■ **WHAT TO WORK ON**: Nothing outside the stretch is wanted. Repeat exactly the lines of the listing below from the one that contains "D_IN_EVEN = D_SSM + 3 * D_SCONV" through the one that contains "b_conf_pw2: float32 [1, 1024]", both ends included.

Start of AVAILABLE DATA

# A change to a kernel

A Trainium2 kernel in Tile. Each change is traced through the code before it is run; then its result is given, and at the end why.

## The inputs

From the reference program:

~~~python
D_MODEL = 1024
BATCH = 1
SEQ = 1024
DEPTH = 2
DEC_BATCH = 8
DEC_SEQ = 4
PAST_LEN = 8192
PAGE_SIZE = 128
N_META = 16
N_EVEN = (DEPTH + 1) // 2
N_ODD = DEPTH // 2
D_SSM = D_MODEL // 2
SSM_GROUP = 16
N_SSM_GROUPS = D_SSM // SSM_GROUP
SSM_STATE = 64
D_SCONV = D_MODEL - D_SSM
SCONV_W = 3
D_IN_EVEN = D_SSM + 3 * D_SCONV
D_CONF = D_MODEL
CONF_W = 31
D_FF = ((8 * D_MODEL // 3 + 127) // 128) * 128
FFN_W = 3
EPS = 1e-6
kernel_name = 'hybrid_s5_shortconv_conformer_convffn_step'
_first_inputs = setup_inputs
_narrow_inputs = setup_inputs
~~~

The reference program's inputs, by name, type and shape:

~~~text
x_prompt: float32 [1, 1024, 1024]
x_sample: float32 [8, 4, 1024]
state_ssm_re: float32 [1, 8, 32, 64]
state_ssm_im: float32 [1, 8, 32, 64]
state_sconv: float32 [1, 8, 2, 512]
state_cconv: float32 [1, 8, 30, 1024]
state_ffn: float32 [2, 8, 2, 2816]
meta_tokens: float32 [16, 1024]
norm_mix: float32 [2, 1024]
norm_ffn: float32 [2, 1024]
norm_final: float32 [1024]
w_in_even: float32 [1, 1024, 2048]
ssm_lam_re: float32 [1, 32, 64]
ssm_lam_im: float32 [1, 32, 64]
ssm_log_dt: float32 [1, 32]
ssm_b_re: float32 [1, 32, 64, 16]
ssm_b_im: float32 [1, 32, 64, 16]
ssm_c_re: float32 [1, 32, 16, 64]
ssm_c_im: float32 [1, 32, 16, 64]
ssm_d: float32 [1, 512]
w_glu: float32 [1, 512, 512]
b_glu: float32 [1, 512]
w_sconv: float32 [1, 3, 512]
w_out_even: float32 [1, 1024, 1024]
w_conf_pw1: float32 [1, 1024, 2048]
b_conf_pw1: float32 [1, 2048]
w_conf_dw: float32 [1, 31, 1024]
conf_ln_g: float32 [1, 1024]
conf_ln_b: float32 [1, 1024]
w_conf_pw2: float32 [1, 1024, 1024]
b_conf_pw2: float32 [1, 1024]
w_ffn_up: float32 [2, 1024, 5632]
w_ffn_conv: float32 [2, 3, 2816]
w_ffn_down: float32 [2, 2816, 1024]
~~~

End of AVAILABLE DATA

■ **TASK RESPONSE**:
D_IN_EVEN = D_SSM + 3 * D_SCONV
D_CONF = D_MODEL
CONF_W = 31
D_FF = ((8 * D_MODEL // 3 + 127) // 128) * 128
FFN_W = 3
EPS = 1e-6
kernel_name = 'hybrid_s5_shortconv_conformer_convffn_step'
_first_inputs = setup_inputs
_narrow_inputs = setup_inputs
~~~

The reference program's inputs, by name, type and shape:

~~~text
x_prompt: float32 [1, 1024, 1024]
x_sample: float32 [8, 4, 1024]
state_ssm_re: float32 [1, 8, 32, 64]
state_ssm_im: float32 [1, 8, 32, 64]
state_sconv: float32 [1, 8, 2, 512]
state_cconv: float32 [1, 8, 30, 1024]
state_ffn: float32 [2, 8, 2, 2816]
meta_tokens: float32 [16, 1024]
norm_mix: float32 [2, 1024]
norm_ffn: float32 [2, 1024]
norm_final: float32 [1024]
w_in_even: float32 [1, 1024, 2048]
ssm_lam_re: float32 [1, 32, 64]
ssm_lam_im: float32 [1, 32, 64]
ssm_log_dt: float32 [1, 32]
ssm_b_re: float32 [1, 32, 64, 16]
ssm_b_im: float32 [1, 32, 64, 16]
ssm_c_re: float32 [1, 32, 16, 64]
ssm_c_im: float32 [1, 32, 16, 64]
ssm_d: float32 [1, 512]
w_glu: float32 [1, 512, 512]
b_glu: float32 [1, 512]
w_sconv: float32 [1, 3, 512]
w_out_even: float32 [1, 1024, 1024]
w_conf_pw1: float32 [1, 1024, 2048]
b_conf_pw1: float32 [1, 2048]
w_conf_dw: float32 [1, 31, 1024]
conf_ln_g: float32 [1, 1024]
conf_ln_b: float32 [1, 1024]
w_conf_pw2: float32 [1, 1024, 1024]
b_conf_pw2: float32 [1, 1024]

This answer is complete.